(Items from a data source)
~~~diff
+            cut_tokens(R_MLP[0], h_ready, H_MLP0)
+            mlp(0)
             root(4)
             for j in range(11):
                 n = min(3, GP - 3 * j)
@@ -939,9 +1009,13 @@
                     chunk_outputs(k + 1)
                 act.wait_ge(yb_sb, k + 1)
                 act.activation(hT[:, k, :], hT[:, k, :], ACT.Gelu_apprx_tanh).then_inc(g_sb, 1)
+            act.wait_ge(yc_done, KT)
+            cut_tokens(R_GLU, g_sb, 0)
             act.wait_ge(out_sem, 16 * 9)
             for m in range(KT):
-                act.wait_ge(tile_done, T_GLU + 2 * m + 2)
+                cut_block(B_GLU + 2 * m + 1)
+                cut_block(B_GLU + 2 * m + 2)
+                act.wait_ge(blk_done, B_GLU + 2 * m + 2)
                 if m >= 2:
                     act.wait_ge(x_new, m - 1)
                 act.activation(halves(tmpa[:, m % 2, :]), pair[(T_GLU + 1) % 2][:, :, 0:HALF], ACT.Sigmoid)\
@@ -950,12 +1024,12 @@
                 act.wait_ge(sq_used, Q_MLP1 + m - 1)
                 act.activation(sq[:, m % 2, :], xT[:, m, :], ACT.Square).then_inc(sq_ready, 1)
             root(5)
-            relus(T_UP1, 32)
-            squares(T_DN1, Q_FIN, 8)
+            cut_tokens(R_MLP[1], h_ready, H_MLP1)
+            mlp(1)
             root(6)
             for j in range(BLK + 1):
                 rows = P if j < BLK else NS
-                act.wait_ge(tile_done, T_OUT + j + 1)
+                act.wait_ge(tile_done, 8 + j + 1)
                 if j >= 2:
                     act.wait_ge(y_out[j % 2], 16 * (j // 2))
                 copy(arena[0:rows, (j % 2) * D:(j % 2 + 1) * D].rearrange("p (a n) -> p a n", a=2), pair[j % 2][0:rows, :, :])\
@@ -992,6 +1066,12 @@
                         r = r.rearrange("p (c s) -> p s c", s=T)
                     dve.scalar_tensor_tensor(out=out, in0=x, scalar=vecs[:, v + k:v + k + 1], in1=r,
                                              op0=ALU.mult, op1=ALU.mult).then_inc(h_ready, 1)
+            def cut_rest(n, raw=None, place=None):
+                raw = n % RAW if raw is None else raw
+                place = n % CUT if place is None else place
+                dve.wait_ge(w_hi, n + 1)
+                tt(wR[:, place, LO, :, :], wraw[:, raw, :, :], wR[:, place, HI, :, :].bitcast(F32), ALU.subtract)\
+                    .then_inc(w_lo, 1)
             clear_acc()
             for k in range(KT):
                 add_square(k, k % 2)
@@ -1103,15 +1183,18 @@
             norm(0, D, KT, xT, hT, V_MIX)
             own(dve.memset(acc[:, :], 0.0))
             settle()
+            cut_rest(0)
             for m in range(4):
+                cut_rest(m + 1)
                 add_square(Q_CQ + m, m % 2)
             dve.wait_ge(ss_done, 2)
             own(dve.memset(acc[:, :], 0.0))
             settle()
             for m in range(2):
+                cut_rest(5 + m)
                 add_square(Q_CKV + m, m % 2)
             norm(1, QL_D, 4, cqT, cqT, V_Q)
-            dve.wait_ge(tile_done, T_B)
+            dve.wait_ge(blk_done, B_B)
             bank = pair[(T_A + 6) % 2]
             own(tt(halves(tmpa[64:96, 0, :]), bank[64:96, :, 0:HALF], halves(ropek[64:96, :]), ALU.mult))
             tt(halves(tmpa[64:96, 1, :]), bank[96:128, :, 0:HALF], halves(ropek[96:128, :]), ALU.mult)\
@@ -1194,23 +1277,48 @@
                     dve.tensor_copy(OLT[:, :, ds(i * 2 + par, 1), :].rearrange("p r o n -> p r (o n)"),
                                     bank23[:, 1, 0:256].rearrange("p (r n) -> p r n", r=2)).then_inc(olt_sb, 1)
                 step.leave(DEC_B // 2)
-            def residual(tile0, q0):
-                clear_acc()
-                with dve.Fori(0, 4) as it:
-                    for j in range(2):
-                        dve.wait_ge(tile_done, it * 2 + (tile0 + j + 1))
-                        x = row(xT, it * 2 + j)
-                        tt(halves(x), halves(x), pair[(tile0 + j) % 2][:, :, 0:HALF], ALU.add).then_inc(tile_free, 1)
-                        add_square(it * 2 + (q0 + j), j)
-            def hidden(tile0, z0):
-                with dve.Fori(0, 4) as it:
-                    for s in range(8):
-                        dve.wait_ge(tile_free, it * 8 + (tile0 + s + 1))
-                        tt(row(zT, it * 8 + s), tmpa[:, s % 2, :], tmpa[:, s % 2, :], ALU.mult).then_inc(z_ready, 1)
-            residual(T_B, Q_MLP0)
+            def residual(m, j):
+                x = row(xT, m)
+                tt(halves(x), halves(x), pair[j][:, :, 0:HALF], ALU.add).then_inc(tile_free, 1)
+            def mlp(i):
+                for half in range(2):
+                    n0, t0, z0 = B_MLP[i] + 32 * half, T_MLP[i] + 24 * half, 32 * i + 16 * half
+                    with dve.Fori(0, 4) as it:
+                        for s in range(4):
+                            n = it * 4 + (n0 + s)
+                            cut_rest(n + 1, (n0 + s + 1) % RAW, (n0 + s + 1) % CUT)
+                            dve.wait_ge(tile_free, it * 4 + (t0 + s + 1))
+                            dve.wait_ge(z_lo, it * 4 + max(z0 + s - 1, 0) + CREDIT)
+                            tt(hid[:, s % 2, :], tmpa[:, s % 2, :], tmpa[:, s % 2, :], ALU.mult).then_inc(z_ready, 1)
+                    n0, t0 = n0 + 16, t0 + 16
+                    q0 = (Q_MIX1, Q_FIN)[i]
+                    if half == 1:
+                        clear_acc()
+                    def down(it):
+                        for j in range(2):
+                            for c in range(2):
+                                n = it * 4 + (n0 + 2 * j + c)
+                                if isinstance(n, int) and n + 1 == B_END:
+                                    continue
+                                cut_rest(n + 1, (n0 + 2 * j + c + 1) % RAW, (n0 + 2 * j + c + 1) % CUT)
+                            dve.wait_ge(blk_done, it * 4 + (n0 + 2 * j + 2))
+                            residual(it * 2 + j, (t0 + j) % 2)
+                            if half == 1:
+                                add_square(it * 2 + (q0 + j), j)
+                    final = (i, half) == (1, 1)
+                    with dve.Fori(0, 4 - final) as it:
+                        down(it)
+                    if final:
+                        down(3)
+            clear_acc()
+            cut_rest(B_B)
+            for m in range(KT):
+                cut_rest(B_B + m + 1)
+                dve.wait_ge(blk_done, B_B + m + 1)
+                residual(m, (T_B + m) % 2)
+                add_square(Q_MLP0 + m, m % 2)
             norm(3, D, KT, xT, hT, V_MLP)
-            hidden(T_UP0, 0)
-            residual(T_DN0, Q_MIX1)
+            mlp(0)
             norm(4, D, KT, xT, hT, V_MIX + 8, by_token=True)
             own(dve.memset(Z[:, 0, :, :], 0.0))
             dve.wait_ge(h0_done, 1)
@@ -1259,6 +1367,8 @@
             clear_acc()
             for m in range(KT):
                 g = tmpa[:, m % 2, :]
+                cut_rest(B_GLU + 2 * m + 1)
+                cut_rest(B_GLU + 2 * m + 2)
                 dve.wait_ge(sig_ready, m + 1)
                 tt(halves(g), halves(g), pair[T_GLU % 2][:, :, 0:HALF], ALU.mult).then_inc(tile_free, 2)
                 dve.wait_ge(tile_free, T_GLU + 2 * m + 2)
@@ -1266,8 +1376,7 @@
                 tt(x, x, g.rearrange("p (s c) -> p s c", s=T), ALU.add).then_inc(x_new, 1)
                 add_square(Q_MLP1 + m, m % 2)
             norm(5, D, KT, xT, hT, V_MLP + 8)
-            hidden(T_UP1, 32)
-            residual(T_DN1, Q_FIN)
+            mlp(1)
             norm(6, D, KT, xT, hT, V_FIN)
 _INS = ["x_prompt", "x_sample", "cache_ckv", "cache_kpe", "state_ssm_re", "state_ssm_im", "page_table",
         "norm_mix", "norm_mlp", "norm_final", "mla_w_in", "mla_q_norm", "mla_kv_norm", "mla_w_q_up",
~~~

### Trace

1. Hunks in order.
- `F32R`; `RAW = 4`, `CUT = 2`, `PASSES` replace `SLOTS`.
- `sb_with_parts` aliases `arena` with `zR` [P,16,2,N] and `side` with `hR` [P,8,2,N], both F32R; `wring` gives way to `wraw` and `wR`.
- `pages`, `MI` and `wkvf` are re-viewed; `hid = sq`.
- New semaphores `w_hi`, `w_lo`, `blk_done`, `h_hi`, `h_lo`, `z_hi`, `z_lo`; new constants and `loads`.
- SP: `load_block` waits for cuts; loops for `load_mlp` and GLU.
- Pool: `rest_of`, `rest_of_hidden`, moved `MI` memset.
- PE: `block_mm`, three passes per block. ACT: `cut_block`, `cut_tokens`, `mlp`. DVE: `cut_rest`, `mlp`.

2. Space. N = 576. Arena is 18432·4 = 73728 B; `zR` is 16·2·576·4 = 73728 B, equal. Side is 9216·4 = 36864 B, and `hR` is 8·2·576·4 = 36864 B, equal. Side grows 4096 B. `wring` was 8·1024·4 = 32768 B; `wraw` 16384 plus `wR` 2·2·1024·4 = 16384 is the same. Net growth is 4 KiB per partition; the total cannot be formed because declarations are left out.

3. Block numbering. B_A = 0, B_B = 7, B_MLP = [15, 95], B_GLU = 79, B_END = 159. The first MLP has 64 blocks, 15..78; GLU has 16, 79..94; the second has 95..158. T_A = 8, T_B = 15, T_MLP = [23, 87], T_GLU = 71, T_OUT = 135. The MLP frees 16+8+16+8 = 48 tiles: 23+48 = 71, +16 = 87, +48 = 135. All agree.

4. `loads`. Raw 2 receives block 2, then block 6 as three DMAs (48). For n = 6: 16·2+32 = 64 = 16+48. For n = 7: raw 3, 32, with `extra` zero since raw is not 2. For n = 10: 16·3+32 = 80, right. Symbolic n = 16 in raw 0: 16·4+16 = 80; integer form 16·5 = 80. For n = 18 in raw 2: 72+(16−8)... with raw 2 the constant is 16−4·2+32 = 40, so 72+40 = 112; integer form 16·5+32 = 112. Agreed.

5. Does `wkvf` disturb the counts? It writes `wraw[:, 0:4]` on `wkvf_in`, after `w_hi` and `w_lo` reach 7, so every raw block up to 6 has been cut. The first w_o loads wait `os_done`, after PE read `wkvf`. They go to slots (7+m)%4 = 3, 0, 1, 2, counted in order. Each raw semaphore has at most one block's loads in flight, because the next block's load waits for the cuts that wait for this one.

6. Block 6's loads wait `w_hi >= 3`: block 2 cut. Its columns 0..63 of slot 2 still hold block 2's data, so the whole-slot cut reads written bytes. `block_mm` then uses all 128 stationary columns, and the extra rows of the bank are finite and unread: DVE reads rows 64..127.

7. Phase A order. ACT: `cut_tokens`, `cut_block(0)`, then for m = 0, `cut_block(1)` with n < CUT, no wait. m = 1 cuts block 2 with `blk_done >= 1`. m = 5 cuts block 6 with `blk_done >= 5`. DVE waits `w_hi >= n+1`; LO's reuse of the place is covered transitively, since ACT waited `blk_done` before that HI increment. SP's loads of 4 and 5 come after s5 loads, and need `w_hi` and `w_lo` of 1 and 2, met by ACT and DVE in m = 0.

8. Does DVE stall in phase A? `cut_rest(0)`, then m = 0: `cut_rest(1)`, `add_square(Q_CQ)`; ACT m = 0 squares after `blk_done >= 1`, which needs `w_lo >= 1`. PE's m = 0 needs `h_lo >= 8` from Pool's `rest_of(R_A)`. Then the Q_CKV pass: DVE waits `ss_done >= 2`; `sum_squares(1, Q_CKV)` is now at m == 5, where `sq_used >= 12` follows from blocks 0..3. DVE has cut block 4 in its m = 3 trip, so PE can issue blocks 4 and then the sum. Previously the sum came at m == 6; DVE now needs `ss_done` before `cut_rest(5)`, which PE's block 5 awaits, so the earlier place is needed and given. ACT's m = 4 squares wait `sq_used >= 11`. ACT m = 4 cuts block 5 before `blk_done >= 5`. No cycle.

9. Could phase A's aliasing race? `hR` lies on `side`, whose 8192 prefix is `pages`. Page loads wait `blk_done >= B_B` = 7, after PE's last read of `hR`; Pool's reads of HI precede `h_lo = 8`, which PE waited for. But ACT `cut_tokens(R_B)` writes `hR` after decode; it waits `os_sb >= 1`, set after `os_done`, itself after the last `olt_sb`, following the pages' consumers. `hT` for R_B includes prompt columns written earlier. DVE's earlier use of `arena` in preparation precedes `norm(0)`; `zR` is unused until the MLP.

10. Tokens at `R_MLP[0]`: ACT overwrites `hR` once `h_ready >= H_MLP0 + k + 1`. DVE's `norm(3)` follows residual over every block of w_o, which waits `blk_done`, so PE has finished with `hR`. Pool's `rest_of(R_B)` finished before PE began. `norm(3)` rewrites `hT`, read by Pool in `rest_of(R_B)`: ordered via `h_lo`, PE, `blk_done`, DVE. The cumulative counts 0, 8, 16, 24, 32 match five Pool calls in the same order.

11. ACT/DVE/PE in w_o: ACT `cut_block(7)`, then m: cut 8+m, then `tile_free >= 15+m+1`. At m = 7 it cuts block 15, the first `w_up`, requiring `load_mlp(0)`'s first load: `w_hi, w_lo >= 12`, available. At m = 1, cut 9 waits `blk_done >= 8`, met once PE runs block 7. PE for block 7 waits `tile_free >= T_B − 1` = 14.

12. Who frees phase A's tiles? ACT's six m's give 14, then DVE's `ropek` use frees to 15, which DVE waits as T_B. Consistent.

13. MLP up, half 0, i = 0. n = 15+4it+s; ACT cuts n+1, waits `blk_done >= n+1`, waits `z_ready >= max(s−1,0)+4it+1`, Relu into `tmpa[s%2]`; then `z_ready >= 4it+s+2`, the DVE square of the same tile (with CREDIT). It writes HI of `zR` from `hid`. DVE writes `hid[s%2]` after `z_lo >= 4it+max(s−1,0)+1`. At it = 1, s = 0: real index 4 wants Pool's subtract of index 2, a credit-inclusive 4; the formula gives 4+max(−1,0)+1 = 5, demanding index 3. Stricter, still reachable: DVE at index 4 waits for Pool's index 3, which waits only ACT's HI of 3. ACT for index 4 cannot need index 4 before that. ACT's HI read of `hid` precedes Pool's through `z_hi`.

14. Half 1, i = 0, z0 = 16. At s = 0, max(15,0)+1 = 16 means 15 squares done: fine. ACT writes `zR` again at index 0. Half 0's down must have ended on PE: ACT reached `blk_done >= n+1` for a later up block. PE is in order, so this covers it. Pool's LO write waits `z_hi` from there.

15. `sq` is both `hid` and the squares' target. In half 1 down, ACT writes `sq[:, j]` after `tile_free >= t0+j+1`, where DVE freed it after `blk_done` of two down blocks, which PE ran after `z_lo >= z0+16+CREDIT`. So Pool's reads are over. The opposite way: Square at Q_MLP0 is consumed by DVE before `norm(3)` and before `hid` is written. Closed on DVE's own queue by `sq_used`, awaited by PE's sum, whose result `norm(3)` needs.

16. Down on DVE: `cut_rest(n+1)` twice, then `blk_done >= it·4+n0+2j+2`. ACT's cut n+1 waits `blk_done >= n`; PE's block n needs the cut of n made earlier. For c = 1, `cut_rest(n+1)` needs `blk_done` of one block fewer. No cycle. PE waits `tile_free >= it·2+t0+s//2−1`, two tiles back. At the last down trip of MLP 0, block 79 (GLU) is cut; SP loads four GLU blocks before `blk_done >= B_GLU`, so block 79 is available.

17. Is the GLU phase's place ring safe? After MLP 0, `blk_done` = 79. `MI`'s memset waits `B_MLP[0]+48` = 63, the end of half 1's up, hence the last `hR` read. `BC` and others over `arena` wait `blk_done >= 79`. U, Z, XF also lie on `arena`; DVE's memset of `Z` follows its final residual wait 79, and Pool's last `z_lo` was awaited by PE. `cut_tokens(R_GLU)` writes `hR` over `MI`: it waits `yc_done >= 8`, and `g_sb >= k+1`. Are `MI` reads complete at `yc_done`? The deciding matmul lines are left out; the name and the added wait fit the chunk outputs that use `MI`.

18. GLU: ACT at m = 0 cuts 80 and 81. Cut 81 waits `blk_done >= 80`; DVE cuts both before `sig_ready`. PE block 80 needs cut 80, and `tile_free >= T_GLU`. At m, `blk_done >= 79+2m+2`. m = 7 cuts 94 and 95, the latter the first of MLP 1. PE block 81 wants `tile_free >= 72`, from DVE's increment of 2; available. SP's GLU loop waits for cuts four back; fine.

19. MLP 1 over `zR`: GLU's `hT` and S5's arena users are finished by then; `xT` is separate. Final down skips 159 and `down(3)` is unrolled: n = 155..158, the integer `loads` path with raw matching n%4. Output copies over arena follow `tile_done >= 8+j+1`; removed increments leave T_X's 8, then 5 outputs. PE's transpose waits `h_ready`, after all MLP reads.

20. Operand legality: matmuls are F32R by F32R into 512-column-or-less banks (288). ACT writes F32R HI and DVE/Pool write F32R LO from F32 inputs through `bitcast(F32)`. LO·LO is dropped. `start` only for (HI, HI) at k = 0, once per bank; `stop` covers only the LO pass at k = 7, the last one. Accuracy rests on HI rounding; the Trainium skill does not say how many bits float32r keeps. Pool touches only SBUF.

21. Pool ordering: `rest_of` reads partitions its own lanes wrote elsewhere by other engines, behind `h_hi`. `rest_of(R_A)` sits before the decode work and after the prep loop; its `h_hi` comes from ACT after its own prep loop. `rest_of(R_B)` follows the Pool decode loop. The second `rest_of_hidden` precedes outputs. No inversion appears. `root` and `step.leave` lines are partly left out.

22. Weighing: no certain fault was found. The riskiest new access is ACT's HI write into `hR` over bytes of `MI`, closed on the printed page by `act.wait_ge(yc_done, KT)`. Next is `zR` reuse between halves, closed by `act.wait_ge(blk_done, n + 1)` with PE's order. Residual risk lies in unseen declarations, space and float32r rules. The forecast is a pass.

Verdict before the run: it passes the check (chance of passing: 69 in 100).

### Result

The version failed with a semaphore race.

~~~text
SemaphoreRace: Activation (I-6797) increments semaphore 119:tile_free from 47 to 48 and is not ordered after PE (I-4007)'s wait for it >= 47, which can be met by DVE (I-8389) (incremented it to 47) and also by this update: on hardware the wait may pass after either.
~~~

▶ **What needs to be done**
Give only the number of lines in the data that hold the string "fine".

▶ **Solution**
2